■ INSTRUCTIONS TO FOLLOW
I would like you to print all the records below exactly as they are.

[[ DATA SHOWN, beginning ]]

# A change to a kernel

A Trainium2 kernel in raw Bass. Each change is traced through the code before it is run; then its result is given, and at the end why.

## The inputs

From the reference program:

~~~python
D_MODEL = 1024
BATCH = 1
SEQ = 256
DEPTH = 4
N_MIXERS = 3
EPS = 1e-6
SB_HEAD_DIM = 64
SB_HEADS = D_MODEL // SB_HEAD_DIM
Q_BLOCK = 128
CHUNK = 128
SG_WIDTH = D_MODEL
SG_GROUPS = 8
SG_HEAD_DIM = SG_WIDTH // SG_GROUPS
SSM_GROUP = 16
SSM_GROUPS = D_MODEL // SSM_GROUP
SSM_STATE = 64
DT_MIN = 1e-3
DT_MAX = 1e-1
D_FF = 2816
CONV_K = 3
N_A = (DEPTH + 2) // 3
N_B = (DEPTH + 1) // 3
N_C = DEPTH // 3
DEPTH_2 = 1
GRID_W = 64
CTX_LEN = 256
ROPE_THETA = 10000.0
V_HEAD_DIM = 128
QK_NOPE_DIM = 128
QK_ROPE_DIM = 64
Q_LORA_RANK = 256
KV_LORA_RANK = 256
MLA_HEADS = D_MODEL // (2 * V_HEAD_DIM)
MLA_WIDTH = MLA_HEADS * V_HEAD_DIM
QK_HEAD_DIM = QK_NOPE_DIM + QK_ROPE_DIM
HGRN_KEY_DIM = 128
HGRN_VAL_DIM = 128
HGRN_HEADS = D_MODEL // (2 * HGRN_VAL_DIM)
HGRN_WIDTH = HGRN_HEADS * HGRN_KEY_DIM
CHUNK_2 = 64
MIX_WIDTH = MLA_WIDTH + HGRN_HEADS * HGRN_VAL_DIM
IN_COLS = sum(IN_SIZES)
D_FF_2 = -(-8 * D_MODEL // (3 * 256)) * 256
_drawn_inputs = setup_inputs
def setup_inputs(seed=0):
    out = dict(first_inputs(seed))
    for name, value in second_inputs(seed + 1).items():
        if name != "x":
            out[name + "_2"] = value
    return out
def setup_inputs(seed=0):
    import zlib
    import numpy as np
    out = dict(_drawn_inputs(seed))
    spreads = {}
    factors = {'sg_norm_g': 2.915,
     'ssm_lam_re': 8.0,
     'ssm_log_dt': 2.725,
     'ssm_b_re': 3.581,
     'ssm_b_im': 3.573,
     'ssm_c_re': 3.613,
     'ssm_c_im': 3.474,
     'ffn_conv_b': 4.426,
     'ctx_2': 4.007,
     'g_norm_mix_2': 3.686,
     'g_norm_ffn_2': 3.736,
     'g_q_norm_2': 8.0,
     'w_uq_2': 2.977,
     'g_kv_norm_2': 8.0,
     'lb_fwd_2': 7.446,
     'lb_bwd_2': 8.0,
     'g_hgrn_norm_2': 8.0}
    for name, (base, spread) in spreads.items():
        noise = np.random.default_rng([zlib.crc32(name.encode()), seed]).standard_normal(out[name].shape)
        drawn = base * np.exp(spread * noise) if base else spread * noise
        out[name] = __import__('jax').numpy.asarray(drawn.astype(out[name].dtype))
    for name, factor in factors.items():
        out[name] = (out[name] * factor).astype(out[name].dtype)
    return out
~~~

[[ DATA SHOWN, end ]]

■ TASK OUTPUT
# A change to a kernel

A Trainium2 kernel in raw Bass. Each change is traced through the code before it is run; then its result is given, and at the end why.

## The inputs

From the reference program:

~~~python
D_MODEL = 1024
BATCH = 1
SEQ = 256
DEPTH = 4
N_MIXERS = 3
EPS = 1e-6
SB_HEAD_DIM = 64
SB_HEADS = D_MODEL // SB_HEAD_DIM
Q_BLOCK = 128
CHUNK = 128
SG_WIDTH = D_MODEL
SG_GROUPS = 8
SG_HEAD_DIM = SG_WIDTH // SG_GROUPS
SSM_GROUP = 16
SSM_GROUPS = D_MODEL // SSM_GROUP
SSM_STATE = 64
DT_MIN = 1e-3
DT_MAX = 1e-1
D_FF = 2816
CONV_K = 3
N_A = (DEPTH + 2) // 3
N_B = (DEPTH + 1) // 3
N_C = DEPTH // 3
DEPTH_2 = 1
GRID_W = 64
CTX_LEN = 256
ROPE_THETA = 10000.0
V_HEAD_DIM = 128
QK_NOPE_DIM = 128
QK_ROPE_DIM = 64
Q_LORA_RANK = 256
KV_LORA_RANK = 256
MLA_HEADS = D_MODEL // (2 * V_HEAD_DIM)
MLA_WIDTH = MLA_HEADS * V_HEAD_DIM
QK_HEAD_DIM = QK_NOPE_DIM + QK_ROPE_DIM
HGRN_KEY_DIM = 128
HGRN_VAL_DIM = 128
HGRN_HEADS = D_MODEL // (2 * HGRN_VAL_DIM)
HGRN_WIDTH = HGRN_HEADS * HGRN_KEY_DIM
CHUNK_2 = 64
MIX_WIDTH = MLA_WIDTH + HGRN_HEADS * HGRN_VAL_DIM
IN_COLS = sum(IN_SIZES)
D_FF_2 = -(-8 * D_MODEL // (3 * 256)) * 256
_drawn_inputs = setup_inputs
def setup_inputs(seed=0):
    out = dict(first_inputs(seed))
    for name, value in second_inputs(seed + 1).items():
        if name != "x":
            out[name + "_2"] = value
    return out
def setup_inputs(seed=0):
    import zlib
    import numpy as np
    out = dict(_drawn_inputs(seed))
    spreads = {}
    factors = {'sg_norm_g': 2.915,
     'ssm_lam_re': 8.0,
     'ssm_log_dt': 2.725,
     'ssm_b_re': 3.581,
     'ssm_b_im': 3.573,
     'ssm_c_re': 3.613,
     'ssm_c_im': 3.474,
     'ffn_conv_b': 4.426,
     'ctx_2': 4.007,
     'g_norm_mix_2': 3.686,
     'g_norm_ffn_2': 3.736,
     'g_q_norm_2': 8.0,
     'w_uq_2': 2.977,
     'g_kv_norm_2': 8.0,
     'lb_fwd_2': 7.446,
     'lb_bwd_2': 8.0,
     'g_hgrn_norm_2': 8.0}
    for name, (base, spread) in spreads.items():
        noise = np.random.default_rng([zlib.crc32(name.encode()), seed]).standard_normal(out[name].shape)
        drawn = base * np.exp(spread * noise) if base else spread * noise
        out[name] = __import__('jax').numpy.asarray(drawn.astype(out[name].dtype))
    for name, factor in factors.items():
        out[name] = (out[name] * factor).astype(out[name].dtype)
    return out
~~~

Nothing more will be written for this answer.